### What you should do:
Copy out each line featuring the string "else" from the entries beneath.

Items from a dataset:
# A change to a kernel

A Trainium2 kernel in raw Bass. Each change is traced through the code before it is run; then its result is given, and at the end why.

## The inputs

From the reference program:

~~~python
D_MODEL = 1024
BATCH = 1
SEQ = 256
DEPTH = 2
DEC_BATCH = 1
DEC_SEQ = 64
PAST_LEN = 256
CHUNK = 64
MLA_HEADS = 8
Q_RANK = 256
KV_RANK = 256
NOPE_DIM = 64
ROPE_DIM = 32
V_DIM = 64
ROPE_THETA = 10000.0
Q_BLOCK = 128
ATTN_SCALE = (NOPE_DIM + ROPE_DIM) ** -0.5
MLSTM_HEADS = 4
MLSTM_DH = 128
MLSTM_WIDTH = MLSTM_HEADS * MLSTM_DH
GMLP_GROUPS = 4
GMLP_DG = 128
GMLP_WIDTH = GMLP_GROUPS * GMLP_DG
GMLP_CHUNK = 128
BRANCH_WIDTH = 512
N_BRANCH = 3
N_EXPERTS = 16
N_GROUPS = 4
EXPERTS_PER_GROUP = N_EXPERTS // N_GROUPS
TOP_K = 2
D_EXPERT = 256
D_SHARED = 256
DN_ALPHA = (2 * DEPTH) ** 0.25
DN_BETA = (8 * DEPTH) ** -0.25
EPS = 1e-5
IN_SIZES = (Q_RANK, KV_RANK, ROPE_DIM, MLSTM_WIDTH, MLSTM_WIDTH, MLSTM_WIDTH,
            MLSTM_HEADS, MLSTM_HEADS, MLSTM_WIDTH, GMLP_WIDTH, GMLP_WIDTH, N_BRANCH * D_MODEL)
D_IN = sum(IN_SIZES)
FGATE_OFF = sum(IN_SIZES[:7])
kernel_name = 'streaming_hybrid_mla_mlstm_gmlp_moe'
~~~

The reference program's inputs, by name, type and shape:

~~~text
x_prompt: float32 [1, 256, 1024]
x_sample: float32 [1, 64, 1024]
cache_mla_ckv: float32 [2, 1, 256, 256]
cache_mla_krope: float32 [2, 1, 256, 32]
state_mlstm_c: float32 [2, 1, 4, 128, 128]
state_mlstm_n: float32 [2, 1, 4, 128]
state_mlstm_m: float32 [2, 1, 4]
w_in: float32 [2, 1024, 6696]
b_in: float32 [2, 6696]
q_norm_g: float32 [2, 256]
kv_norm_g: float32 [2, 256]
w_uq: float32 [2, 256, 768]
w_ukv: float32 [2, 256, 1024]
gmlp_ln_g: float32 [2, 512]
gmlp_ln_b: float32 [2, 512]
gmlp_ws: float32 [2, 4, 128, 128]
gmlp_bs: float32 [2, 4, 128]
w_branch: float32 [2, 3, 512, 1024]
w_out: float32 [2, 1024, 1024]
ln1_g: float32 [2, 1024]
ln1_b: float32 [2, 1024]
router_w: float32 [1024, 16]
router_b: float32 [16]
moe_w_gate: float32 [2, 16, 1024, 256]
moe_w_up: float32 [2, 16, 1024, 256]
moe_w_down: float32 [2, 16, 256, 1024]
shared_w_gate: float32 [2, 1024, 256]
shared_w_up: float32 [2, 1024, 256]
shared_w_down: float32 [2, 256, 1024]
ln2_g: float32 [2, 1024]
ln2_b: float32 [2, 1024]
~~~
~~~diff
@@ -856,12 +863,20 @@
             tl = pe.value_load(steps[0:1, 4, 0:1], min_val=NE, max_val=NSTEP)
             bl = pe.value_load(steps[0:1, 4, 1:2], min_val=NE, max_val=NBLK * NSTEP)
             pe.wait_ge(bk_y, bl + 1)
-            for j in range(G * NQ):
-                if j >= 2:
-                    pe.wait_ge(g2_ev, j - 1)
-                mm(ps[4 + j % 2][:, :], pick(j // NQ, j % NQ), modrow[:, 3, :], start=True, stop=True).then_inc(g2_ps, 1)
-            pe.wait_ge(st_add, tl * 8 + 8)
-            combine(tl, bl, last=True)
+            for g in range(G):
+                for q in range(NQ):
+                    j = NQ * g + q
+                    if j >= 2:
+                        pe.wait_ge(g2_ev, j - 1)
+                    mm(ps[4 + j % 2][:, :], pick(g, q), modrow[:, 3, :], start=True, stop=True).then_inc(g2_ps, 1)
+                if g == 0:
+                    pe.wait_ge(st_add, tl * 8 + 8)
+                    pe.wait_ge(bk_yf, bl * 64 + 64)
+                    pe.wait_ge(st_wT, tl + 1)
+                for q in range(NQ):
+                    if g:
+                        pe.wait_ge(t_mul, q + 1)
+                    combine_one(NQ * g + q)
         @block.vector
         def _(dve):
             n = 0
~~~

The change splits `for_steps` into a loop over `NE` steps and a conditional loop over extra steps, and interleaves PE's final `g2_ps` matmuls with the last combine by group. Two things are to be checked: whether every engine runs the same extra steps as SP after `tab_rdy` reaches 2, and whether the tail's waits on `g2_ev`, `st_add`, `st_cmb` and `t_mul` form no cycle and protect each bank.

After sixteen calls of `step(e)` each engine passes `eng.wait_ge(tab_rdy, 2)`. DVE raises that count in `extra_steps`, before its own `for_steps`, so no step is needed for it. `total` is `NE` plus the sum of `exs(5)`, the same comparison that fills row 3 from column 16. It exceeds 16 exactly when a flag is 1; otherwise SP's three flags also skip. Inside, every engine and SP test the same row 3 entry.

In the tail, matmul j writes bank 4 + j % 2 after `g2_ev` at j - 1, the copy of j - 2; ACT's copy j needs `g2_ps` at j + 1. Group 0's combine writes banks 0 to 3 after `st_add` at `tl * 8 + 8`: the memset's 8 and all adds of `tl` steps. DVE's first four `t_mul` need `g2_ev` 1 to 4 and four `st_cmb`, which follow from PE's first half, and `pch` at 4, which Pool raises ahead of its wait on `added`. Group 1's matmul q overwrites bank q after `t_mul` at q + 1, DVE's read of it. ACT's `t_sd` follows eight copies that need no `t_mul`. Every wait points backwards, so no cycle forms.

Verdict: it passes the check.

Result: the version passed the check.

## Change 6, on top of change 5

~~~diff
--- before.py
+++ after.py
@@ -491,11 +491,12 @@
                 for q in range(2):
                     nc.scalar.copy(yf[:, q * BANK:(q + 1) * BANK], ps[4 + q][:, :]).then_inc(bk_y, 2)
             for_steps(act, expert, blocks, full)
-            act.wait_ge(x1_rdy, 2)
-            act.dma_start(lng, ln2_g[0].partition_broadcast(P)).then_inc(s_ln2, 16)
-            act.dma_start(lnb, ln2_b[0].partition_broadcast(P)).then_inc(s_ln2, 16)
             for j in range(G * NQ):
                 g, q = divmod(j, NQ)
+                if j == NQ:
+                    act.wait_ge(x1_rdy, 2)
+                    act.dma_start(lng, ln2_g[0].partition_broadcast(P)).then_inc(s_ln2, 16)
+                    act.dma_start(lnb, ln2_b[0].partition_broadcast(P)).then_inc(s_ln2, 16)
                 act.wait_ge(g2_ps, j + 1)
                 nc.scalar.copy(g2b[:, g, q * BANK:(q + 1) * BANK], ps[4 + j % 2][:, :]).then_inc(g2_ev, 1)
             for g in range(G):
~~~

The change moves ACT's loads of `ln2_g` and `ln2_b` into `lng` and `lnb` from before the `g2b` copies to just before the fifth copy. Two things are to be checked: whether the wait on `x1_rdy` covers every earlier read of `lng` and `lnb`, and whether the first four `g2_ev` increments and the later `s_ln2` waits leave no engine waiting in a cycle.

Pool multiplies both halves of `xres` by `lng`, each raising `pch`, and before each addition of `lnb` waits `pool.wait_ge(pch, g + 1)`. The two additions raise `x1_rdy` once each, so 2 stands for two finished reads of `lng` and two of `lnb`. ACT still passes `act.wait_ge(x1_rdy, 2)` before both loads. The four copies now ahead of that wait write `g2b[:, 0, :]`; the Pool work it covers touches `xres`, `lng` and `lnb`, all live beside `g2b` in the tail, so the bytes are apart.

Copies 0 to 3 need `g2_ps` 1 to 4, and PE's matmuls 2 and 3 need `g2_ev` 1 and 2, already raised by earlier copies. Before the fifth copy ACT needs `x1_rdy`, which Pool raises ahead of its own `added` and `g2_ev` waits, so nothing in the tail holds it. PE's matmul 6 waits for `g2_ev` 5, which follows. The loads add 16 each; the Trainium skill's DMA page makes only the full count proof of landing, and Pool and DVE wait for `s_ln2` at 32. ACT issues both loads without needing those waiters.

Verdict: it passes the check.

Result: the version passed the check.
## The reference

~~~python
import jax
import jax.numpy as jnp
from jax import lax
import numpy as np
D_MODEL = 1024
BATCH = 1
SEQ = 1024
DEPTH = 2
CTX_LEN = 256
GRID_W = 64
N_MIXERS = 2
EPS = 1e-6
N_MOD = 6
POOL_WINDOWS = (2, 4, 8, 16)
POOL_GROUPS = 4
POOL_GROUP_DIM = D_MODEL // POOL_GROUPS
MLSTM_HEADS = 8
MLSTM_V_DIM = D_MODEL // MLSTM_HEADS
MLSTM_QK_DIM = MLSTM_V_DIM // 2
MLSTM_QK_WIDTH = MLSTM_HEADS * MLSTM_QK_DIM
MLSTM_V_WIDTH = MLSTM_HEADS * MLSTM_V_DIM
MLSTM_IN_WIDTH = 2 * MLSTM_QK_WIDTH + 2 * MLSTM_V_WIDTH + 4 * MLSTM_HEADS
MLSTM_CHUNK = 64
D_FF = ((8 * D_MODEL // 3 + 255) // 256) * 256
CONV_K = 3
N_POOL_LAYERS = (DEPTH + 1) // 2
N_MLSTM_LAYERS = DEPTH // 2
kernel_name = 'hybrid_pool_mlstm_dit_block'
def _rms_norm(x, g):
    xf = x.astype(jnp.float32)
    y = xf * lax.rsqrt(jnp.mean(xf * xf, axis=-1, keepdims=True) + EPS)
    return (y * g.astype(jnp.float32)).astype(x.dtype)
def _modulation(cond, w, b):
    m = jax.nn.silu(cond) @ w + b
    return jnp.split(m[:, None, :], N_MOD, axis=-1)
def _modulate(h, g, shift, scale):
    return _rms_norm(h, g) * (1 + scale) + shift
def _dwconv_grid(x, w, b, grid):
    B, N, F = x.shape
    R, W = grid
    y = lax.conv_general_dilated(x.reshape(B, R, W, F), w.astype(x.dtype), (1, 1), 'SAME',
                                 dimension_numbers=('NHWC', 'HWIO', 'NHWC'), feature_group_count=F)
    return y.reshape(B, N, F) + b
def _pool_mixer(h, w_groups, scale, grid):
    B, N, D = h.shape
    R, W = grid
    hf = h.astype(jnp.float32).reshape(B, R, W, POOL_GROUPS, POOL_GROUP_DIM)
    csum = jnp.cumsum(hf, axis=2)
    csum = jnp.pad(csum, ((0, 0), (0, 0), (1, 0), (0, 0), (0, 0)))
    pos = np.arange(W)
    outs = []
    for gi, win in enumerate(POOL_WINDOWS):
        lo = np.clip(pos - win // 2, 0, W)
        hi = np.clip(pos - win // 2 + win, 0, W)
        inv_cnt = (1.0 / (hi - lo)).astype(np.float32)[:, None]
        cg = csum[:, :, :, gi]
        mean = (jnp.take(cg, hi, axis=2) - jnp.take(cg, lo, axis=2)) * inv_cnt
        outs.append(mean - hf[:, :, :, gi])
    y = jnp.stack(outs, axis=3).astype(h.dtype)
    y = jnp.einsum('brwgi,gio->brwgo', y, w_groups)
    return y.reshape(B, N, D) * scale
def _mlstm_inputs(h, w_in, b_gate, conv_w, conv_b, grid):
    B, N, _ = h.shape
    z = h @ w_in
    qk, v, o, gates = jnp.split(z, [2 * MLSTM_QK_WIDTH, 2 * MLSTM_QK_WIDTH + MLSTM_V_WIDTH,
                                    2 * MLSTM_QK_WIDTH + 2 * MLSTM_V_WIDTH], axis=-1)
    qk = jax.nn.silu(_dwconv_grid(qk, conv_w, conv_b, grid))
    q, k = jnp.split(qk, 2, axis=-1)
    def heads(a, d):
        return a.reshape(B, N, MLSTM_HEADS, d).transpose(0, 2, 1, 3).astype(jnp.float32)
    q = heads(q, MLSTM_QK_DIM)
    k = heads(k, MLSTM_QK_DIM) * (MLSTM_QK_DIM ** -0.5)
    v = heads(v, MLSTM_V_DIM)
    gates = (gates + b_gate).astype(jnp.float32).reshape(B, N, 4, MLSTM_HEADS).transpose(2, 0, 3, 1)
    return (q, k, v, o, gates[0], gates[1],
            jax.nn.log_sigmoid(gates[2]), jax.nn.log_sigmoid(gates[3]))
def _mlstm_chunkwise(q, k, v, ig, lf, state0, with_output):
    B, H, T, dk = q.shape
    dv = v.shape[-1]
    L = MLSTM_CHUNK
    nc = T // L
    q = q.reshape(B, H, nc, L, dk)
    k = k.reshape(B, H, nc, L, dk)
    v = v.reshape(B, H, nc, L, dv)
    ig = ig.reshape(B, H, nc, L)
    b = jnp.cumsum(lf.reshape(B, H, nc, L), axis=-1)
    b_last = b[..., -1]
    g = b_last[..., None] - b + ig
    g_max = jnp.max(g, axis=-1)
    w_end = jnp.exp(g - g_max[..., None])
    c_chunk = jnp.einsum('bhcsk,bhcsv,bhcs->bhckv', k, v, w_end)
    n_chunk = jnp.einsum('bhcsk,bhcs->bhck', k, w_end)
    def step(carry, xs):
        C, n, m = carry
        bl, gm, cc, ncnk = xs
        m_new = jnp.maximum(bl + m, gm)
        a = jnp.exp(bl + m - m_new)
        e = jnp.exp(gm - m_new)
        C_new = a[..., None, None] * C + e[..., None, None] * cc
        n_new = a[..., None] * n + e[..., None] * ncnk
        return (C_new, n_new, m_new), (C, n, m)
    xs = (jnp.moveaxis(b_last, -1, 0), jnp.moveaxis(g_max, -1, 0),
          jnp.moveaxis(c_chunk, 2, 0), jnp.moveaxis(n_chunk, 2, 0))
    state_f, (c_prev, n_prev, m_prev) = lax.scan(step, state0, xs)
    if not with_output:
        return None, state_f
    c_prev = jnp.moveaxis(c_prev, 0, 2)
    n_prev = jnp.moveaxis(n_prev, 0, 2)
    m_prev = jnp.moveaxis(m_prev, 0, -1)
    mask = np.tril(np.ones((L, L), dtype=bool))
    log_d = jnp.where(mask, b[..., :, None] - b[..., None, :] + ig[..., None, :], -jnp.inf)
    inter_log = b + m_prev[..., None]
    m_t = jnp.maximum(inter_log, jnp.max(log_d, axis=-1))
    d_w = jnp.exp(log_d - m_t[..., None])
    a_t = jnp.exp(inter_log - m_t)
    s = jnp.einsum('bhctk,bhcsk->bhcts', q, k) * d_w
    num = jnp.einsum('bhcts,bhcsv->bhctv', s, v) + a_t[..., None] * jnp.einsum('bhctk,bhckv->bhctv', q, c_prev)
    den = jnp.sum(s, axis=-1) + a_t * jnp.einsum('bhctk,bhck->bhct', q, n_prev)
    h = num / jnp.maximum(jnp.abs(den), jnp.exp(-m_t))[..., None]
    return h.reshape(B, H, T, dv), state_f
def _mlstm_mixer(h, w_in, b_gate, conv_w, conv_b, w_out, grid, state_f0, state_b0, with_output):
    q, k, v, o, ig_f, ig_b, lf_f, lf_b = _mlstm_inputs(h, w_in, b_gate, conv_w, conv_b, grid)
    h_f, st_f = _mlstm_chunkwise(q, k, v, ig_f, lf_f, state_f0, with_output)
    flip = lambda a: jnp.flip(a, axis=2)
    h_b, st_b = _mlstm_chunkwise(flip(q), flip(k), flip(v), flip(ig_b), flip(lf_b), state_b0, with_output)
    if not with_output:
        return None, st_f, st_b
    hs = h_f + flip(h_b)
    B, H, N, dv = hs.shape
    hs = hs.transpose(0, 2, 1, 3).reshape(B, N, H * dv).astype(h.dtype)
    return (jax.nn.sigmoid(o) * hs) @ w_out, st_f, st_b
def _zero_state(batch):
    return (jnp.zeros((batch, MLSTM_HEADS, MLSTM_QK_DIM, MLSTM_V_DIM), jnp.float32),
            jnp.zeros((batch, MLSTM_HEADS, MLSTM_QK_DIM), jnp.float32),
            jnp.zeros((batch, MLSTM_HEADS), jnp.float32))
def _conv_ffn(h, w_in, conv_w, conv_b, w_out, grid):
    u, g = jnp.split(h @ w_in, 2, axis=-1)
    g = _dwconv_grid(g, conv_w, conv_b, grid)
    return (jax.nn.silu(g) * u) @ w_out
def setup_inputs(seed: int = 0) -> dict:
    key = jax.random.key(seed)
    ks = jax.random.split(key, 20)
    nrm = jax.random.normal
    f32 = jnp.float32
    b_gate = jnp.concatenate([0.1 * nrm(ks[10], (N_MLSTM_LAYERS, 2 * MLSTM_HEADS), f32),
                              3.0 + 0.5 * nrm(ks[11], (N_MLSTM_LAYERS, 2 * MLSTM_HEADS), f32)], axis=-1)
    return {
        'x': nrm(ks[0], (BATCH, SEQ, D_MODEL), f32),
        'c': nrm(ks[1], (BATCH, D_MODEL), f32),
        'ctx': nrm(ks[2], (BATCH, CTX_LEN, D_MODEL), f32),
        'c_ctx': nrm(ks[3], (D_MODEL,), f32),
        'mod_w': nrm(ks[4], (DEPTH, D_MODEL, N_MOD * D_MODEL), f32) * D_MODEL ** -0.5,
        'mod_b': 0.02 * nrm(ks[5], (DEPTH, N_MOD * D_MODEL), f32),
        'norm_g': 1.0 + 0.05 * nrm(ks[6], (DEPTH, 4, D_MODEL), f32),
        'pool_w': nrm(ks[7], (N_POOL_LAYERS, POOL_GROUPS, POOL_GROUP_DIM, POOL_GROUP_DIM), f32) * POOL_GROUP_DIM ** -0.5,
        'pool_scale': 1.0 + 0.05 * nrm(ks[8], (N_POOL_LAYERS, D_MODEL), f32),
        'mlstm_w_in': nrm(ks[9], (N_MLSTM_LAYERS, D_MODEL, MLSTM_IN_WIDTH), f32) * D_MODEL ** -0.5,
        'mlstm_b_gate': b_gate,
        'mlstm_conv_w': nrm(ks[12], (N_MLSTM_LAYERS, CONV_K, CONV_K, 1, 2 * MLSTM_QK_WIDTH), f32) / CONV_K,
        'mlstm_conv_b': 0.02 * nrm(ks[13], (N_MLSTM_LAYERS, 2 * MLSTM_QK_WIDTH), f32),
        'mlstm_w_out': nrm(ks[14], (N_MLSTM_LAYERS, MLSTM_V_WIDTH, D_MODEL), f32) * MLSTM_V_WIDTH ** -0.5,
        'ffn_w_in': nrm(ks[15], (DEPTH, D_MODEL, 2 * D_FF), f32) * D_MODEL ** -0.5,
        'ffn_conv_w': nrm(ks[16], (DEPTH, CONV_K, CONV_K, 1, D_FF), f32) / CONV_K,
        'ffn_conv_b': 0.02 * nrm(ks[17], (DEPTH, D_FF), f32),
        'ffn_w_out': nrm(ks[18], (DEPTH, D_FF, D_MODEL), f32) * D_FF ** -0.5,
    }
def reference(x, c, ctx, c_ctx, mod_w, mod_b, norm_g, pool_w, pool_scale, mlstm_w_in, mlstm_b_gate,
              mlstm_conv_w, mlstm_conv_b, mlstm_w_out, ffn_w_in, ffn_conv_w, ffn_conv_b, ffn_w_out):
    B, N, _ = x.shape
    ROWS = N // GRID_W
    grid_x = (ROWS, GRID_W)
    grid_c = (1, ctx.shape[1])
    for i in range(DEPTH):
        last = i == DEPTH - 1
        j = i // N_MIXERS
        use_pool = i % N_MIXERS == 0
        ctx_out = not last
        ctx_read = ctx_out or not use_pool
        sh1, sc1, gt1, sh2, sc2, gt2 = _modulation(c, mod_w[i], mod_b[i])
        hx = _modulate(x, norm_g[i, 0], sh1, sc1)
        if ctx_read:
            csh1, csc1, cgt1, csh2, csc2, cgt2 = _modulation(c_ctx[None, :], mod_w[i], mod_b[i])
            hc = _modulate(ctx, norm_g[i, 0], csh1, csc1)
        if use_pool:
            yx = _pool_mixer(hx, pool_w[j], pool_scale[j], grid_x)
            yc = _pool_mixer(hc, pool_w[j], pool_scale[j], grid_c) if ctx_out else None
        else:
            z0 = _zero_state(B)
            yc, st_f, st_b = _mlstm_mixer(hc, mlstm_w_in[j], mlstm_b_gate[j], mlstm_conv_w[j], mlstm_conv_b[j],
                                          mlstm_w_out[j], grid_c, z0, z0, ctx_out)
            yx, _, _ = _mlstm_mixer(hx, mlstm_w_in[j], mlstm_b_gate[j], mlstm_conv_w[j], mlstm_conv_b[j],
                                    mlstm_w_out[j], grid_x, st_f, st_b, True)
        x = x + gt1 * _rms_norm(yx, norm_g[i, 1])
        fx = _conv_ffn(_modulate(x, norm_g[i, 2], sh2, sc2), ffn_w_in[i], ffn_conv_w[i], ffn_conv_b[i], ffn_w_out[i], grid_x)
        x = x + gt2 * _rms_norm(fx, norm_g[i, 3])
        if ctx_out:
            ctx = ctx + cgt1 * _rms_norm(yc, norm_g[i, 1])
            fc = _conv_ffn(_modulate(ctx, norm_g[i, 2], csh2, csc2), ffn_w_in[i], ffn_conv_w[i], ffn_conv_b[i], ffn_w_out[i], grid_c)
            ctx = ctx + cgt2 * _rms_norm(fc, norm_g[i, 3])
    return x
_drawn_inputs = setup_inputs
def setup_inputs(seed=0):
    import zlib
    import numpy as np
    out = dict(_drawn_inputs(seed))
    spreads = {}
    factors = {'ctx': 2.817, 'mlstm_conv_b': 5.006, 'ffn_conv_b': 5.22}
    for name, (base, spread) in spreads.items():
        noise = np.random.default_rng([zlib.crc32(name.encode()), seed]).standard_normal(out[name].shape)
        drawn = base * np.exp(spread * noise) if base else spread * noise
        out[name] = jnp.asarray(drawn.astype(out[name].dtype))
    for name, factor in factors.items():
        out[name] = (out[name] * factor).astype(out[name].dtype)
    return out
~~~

### Answer to the exercise:
            yc = _pool_mixer(hc, pool_w[j], pool_scale[j], grid_c) if ctx_out else None
        else:
        drawn = base * np.exp(spread * noise) if base else spread * noise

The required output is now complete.